Stored entries
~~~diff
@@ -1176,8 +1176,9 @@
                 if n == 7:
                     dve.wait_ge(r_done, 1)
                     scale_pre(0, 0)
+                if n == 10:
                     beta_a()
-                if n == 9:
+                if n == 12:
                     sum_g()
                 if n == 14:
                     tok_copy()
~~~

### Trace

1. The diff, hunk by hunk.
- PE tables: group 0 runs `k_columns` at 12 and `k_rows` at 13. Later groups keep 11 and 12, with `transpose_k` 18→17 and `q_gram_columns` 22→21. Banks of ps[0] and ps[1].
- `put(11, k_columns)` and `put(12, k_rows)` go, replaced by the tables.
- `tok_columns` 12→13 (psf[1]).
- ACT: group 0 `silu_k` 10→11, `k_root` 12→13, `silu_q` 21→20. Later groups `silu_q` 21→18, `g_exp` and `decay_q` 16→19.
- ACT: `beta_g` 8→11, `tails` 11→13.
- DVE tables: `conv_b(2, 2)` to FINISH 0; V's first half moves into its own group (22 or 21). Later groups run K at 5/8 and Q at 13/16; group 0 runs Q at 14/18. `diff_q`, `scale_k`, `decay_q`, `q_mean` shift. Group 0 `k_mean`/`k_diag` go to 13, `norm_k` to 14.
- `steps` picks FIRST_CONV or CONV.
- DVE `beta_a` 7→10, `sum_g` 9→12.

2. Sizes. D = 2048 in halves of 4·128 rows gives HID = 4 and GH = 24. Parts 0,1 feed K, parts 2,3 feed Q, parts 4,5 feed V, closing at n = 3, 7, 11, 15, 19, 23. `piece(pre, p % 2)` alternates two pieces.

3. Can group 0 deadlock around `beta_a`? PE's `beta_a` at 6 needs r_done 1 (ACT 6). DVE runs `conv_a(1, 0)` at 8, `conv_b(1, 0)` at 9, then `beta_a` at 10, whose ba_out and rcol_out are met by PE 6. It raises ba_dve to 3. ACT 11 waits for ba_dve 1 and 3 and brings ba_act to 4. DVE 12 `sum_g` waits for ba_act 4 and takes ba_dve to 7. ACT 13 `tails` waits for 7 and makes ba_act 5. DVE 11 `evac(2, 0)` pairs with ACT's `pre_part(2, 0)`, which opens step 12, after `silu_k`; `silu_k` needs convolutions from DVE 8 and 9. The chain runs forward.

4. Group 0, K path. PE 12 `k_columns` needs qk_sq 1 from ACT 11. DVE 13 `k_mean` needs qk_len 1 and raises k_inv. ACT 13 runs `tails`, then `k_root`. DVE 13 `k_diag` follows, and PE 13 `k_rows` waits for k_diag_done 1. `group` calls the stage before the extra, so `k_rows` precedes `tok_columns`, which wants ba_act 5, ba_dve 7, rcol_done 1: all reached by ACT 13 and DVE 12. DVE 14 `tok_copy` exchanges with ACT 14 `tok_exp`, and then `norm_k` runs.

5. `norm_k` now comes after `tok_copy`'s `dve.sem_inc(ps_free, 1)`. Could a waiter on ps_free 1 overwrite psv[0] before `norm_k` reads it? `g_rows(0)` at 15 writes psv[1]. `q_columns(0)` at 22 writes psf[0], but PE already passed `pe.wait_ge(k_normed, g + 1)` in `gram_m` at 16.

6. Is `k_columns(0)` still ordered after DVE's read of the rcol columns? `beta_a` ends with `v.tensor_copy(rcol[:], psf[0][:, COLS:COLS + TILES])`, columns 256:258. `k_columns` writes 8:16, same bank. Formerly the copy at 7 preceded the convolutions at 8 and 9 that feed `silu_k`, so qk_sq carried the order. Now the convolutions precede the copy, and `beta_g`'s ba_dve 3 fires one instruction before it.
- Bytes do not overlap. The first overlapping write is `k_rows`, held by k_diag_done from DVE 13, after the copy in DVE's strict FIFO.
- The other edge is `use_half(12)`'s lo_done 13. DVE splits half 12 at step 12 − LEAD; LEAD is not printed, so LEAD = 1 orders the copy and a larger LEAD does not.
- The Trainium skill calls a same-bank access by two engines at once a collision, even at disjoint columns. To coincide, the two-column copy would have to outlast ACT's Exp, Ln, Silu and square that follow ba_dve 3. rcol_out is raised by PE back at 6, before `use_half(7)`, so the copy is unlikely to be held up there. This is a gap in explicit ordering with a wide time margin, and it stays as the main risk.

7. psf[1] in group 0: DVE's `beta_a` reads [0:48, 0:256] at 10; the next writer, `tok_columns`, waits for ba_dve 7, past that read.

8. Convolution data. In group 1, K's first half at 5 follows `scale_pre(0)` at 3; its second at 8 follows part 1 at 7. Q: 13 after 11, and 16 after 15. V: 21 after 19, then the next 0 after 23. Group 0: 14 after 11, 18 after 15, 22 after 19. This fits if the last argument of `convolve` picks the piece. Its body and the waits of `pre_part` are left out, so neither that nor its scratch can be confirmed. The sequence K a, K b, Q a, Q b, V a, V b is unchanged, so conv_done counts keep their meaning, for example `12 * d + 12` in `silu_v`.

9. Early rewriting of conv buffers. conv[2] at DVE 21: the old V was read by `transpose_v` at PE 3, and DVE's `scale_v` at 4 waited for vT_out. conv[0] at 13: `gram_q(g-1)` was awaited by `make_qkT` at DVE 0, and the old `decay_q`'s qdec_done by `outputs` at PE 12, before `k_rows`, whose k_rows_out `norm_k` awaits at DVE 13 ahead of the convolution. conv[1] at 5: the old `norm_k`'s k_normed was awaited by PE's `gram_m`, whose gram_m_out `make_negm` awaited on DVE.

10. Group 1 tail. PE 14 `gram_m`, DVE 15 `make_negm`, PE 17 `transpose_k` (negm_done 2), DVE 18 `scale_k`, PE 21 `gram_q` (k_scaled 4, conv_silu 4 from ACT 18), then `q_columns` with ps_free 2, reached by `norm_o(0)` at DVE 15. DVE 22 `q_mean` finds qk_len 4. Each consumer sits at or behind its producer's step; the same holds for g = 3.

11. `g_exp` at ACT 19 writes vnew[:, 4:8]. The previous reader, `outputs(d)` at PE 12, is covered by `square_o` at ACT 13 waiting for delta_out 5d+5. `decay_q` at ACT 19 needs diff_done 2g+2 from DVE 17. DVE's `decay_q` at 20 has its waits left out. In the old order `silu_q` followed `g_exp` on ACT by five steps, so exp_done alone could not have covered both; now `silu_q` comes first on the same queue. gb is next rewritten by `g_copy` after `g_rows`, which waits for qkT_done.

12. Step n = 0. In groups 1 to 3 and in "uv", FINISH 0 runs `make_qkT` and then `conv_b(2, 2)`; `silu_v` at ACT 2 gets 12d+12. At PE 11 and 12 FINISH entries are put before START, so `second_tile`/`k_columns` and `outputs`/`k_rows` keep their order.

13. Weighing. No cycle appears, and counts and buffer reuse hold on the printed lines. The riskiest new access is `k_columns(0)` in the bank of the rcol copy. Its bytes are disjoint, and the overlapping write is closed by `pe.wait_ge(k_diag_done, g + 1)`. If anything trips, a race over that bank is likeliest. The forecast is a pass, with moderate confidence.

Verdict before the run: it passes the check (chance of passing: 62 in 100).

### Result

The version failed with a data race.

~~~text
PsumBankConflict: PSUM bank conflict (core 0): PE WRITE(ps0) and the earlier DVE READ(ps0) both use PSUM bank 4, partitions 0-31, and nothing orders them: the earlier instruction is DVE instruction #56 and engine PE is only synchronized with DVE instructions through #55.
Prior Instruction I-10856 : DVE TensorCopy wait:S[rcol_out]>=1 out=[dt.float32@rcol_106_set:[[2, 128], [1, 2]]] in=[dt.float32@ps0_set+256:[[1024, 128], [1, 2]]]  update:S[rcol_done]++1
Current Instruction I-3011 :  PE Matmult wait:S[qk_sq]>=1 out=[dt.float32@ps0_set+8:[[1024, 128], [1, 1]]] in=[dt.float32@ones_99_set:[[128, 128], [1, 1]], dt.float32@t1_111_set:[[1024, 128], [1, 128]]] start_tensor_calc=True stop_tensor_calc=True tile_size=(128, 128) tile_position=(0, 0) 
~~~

- [What is needed]:
The required output is every line above from the one with "- Bytes do not" down to the one with "- The other", restated word for word, ends included.

- [Solved problem]:
- Bytes do not overlap. The first overlapping write is `k_rows`, held by k_diag_done from DVE 13, after the copy in DVE's strict FIFO.
- The other edge is `use_half(12)`'s lo_done 13. DVE splits half 12 at step 12 − LEAD; LEAD is not printed, so LEAD = 1 orders the copy and a larger LEAD does not.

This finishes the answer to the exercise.